● MATERIAL PROVIDED
□ □ □

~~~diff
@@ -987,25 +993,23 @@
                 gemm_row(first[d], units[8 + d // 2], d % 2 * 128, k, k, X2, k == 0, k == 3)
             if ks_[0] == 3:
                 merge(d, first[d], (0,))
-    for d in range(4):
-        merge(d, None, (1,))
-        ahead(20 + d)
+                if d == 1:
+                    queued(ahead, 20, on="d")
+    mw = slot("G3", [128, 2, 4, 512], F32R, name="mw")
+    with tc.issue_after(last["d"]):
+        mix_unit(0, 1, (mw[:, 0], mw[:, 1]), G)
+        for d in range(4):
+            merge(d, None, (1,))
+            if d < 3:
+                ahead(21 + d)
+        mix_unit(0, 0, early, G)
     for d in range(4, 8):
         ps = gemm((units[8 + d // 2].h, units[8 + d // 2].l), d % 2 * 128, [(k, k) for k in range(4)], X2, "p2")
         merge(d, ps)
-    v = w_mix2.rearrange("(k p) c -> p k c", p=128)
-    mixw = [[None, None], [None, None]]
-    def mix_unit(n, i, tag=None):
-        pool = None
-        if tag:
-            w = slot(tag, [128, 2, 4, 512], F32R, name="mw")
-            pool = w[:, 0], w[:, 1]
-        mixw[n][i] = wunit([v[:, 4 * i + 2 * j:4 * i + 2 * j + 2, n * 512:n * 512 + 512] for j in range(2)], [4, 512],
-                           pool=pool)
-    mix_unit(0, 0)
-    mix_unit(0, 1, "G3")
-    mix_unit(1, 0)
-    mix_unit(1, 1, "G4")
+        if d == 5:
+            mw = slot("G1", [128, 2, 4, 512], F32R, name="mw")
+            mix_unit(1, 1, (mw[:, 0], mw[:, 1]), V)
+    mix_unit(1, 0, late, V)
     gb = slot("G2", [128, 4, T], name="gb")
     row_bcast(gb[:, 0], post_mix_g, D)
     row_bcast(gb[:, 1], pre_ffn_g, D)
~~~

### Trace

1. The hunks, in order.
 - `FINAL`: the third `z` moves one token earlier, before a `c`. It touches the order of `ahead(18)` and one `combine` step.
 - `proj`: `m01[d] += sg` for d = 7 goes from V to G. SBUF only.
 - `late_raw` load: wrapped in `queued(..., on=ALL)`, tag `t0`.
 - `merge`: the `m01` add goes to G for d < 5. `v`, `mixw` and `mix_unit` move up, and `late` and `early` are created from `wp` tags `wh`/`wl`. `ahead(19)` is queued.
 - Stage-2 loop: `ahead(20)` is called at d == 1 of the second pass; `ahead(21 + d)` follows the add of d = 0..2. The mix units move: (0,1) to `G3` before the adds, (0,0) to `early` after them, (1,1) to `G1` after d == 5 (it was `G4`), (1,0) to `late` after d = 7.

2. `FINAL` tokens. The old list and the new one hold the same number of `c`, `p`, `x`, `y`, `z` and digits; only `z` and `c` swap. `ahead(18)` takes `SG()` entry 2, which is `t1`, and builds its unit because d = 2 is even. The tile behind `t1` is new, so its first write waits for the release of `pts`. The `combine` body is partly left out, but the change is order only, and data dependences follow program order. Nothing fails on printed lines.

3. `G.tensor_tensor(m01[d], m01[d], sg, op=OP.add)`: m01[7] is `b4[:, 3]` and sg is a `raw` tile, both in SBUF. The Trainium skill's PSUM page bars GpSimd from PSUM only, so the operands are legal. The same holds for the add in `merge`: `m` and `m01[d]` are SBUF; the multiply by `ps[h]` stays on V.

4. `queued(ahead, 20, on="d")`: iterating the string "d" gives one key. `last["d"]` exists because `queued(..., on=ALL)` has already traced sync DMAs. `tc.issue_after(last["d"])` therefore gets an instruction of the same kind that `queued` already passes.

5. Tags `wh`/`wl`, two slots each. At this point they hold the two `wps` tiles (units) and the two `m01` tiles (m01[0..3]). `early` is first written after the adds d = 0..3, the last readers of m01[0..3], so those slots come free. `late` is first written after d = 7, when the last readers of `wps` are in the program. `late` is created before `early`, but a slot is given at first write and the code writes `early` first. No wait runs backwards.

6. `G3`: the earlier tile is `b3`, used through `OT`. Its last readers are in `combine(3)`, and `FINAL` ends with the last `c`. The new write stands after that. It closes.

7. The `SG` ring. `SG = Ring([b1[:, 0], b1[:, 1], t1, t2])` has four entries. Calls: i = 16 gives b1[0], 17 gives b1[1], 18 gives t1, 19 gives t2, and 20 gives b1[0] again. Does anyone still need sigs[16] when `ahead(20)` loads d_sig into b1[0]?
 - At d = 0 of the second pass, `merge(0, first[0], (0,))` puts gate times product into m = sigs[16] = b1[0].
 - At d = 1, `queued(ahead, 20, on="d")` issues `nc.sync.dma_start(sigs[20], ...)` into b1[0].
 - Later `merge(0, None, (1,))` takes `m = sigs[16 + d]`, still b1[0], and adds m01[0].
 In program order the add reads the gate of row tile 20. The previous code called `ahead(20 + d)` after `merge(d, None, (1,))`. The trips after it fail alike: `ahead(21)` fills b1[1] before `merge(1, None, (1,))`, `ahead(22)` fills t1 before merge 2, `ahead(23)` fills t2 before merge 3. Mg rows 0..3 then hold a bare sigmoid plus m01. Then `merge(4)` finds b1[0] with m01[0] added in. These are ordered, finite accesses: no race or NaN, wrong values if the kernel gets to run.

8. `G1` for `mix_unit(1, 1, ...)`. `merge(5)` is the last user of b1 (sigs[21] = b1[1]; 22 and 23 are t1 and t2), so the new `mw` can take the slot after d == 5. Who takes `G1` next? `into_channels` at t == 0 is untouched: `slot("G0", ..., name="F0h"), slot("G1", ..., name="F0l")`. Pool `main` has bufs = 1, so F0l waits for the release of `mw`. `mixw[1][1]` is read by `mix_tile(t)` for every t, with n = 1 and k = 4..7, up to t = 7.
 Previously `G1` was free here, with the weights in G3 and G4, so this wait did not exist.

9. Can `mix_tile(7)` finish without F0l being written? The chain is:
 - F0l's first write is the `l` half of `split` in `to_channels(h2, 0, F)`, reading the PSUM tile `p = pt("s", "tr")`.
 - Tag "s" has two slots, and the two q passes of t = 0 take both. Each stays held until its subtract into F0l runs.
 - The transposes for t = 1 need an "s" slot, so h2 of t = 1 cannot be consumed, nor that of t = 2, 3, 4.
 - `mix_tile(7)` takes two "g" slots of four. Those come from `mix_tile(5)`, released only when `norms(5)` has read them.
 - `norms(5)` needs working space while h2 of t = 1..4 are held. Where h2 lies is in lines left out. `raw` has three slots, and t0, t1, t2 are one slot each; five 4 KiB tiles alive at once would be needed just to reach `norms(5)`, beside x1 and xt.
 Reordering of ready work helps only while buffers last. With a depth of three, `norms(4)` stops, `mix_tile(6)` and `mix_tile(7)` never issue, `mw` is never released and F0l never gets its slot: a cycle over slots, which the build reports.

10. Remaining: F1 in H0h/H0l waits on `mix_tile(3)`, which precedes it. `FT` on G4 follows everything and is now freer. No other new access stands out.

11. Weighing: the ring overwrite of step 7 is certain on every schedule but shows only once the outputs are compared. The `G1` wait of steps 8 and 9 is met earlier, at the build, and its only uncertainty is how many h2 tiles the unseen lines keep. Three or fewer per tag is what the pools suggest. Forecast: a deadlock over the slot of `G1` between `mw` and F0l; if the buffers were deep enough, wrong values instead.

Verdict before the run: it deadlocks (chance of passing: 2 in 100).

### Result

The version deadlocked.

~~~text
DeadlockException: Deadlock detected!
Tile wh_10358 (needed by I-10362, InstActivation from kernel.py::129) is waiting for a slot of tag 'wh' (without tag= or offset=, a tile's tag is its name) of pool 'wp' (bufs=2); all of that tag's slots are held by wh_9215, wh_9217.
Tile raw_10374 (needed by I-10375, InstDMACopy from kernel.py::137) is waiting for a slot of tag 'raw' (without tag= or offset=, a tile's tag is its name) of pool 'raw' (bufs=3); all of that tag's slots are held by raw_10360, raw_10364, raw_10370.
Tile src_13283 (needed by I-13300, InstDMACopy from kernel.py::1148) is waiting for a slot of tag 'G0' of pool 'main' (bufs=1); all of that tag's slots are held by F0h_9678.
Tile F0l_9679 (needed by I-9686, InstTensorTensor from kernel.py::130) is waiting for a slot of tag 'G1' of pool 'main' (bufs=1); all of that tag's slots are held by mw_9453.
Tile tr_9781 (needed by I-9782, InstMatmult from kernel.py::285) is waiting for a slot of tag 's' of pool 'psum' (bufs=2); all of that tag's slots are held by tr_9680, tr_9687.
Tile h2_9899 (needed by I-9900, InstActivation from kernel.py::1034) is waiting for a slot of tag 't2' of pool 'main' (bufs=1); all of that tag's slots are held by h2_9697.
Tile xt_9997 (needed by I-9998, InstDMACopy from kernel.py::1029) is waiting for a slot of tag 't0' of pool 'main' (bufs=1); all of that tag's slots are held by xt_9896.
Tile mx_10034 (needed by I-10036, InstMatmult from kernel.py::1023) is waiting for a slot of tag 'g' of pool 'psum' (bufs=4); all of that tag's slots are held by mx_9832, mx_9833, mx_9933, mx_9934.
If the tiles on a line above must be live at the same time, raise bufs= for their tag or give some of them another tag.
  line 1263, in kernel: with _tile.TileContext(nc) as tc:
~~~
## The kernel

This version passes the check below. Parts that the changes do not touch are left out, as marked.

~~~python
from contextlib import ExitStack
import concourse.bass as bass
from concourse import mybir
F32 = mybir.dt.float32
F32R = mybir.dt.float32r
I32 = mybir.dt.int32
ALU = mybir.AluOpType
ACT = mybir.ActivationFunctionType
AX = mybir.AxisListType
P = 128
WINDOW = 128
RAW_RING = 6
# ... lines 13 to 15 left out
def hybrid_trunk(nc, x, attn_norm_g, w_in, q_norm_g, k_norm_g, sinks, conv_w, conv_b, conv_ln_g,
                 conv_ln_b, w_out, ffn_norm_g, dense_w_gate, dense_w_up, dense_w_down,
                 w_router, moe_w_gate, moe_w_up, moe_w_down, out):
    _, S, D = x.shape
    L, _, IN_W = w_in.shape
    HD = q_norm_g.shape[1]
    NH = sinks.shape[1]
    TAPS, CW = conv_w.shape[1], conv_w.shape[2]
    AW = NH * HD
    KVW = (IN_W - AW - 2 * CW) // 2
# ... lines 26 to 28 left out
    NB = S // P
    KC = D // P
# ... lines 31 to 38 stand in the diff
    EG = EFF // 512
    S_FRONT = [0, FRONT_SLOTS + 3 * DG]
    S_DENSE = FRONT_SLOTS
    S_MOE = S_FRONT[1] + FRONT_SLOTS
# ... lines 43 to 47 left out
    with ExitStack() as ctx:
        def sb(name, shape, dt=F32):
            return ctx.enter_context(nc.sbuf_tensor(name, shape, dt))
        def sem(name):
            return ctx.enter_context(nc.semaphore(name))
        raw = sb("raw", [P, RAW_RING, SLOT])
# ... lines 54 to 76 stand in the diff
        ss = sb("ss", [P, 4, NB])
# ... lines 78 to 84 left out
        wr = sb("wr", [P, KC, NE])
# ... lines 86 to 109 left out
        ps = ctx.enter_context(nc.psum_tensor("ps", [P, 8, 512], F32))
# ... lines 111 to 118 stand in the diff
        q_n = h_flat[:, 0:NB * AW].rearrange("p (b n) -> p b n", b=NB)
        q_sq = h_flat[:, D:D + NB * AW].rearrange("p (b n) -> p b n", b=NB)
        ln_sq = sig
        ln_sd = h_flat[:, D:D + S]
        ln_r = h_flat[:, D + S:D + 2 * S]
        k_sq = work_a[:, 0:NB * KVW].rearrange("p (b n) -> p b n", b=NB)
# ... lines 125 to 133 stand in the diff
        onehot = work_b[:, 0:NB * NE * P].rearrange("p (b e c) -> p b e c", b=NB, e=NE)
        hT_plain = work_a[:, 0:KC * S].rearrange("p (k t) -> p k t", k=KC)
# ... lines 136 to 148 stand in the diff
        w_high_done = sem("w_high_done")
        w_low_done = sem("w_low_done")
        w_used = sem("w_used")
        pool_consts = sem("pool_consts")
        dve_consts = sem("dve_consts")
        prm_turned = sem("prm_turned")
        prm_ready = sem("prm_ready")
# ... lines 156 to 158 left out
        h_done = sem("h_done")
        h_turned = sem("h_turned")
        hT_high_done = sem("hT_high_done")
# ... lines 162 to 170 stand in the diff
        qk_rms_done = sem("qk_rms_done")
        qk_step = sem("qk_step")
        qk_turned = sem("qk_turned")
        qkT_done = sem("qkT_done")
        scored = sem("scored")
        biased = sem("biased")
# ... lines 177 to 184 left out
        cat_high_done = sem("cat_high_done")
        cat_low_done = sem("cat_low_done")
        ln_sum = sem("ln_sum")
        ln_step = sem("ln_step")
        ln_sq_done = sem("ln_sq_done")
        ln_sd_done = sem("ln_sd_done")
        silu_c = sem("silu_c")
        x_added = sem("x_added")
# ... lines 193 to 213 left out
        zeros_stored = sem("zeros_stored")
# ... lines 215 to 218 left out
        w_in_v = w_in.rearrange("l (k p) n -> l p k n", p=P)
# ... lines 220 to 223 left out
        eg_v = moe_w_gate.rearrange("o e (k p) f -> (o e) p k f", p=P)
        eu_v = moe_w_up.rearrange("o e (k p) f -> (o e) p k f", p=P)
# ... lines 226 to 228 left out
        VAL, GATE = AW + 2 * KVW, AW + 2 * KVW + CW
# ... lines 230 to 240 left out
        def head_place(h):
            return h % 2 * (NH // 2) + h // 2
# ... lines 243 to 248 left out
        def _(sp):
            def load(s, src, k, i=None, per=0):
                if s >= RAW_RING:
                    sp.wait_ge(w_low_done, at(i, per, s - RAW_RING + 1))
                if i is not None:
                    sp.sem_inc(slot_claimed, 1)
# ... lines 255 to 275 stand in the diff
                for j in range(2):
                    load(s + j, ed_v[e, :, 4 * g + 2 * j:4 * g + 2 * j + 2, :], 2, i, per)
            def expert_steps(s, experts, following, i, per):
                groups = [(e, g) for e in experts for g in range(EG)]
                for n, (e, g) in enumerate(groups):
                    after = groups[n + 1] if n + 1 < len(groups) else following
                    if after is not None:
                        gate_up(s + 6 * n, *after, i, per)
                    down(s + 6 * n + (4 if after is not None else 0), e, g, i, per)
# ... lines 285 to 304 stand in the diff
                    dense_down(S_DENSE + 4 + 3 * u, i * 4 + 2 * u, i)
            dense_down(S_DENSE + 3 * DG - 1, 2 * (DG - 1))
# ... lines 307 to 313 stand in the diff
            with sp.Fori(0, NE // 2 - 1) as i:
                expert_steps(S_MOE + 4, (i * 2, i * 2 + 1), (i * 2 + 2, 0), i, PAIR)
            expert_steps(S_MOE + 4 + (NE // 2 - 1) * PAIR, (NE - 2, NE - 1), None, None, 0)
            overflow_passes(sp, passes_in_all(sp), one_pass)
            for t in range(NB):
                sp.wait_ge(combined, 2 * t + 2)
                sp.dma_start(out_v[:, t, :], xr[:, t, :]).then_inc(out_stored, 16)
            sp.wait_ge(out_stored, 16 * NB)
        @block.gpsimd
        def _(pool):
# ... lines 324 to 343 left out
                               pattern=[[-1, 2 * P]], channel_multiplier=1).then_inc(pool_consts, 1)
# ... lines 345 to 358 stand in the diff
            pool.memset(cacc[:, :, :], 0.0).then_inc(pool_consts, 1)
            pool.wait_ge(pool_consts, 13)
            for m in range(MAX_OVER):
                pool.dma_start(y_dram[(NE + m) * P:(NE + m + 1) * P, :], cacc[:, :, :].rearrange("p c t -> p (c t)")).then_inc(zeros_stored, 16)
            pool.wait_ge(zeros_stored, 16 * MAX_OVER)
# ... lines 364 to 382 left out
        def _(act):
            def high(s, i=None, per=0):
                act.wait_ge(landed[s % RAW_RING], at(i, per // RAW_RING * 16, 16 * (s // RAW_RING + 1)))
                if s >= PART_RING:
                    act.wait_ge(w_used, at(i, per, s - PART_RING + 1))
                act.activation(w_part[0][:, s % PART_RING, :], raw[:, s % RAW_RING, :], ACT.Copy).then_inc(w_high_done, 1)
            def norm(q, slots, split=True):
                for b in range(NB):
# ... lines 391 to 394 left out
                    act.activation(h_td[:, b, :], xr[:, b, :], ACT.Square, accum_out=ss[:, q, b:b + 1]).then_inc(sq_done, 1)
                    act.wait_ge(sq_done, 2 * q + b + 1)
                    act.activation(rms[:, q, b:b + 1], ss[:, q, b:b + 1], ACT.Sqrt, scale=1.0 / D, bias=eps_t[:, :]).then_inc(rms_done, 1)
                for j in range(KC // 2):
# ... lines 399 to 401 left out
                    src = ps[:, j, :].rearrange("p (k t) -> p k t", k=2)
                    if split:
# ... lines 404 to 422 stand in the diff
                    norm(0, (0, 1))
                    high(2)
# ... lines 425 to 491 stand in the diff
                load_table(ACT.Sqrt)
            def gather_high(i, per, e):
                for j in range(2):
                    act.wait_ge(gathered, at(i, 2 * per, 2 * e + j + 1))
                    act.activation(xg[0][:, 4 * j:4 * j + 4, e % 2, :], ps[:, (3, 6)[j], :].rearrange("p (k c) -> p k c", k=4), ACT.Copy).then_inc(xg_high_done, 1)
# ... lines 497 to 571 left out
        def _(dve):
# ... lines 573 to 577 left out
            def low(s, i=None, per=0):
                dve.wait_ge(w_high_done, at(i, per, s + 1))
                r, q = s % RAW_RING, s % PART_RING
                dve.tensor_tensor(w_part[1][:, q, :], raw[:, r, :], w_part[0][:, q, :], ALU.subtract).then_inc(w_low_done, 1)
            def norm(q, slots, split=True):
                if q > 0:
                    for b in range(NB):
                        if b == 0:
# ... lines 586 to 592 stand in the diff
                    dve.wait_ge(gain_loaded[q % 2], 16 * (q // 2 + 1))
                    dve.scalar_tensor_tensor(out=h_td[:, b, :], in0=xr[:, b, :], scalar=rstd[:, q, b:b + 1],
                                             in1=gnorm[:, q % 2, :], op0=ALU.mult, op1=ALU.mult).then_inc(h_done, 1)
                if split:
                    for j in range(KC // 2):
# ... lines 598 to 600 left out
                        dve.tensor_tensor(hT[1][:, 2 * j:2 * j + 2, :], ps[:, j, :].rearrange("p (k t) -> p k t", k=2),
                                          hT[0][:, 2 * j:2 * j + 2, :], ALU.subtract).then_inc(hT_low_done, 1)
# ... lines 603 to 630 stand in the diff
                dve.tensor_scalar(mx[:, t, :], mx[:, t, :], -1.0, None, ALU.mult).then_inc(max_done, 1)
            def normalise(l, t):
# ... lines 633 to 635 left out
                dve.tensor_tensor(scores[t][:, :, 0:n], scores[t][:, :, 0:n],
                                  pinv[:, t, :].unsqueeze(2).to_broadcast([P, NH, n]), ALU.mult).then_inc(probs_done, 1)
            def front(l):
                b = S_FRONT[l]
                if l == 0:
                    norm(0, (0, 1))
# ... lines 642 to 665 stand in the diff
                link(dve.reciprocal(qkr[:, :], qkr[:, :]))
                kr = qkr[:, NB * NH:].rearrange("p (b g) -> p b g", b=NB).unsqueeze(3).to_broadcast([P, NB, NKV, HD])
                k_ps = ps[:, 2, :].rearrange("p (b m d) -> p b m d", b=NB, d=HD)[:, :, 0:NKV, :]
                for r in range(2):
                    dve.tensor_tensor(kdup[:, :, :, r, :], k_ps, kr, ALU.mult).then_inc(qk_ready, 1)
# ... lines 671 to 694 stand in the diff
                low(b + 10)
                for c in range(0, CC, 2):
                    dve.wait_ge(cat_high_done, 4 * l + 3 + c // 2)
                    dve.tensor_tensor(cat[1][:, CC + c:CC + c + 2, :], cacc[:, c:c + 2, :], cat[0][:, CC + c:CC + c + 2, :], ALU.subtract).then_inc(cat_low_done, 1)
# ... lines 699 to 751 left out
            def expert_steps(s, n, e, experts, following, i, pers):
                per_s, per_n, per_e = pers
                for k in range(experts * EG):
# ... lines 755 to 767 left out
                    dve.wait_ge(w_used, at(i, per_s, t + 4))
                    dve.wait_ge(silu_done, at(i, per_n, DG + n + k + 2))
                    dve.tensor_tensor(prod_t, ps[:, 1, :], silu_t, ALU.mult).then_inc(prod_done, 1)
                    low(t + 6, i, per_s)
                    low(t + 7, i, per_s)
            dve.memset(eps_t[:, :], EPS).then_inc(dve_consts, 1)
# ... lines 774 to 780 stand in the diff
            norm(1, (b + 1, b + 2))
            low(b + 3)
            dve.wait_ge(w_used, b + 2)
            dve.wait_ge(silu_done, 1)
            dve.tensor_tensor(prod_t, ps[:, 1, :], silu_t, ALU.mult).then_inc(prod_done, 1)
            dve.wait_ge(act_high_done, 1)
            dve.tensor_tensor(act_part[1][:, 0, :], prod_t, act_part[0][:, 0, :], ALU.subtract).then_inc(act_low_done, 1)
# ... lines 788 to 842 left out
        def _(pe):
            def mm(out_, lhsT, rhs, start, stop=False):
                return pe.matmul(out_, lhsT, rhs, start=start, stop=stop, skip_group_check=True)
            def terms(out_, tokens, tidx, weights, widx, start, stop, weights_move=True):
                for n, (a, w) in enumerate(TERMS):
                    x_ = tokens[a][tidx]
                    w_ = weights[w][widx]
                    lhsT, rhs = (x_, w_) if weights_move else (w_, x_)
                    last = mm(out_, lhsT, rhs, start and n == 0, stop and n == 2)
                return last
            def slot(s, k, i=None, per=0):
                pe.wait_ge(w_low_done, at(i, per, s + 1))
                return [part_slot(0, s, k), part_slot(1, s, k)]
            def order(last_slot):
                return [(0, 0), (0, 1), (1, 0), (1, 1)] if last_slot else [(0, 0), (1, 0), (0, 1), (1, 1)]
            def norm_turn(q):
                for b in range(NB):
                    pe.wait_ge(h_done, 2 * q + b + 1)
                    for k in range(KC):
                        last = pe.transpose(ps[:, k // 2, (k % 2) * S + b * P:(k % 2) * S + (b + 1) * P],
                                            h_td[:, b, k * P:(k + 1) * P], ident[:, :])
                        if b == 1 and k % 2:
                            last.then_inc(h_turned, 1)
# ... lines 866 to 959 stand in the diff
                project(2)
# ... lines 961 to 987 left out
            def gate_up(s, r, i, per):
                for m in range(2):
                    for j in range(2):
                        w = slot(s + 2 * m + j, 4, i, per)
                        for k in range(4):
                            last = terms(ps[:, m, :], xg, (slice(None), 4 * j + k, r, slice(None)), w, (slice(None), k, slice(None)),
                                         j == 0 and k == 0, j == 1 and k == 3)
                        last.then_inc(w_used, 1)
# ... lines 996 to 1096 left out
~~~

□ □ □

● ASSIGNMENT
Whenever a line of the material above contains the string "runs", copy that line out.

● SOLUTION FOR THIS EXERCISE
5. Tags `wh`/`wl`, two slots each. At this point they hold the two `wps` tiles (units) and the two `m01` tiles (m01[0..3]). `early` is first written after the adds d = 0..3, the last readers of m01[0..3], so those slots come free. `late` is first written after d = 7, when the last readers of `wps` are in the program. `late` is created before `early`, but a slot is given at first write and the code writes `early` first. No wait runs backwards.
 - Tag "s" has two slots, and the two q passes of t = 0 take both. Each stays held until its subtract into F0l runs.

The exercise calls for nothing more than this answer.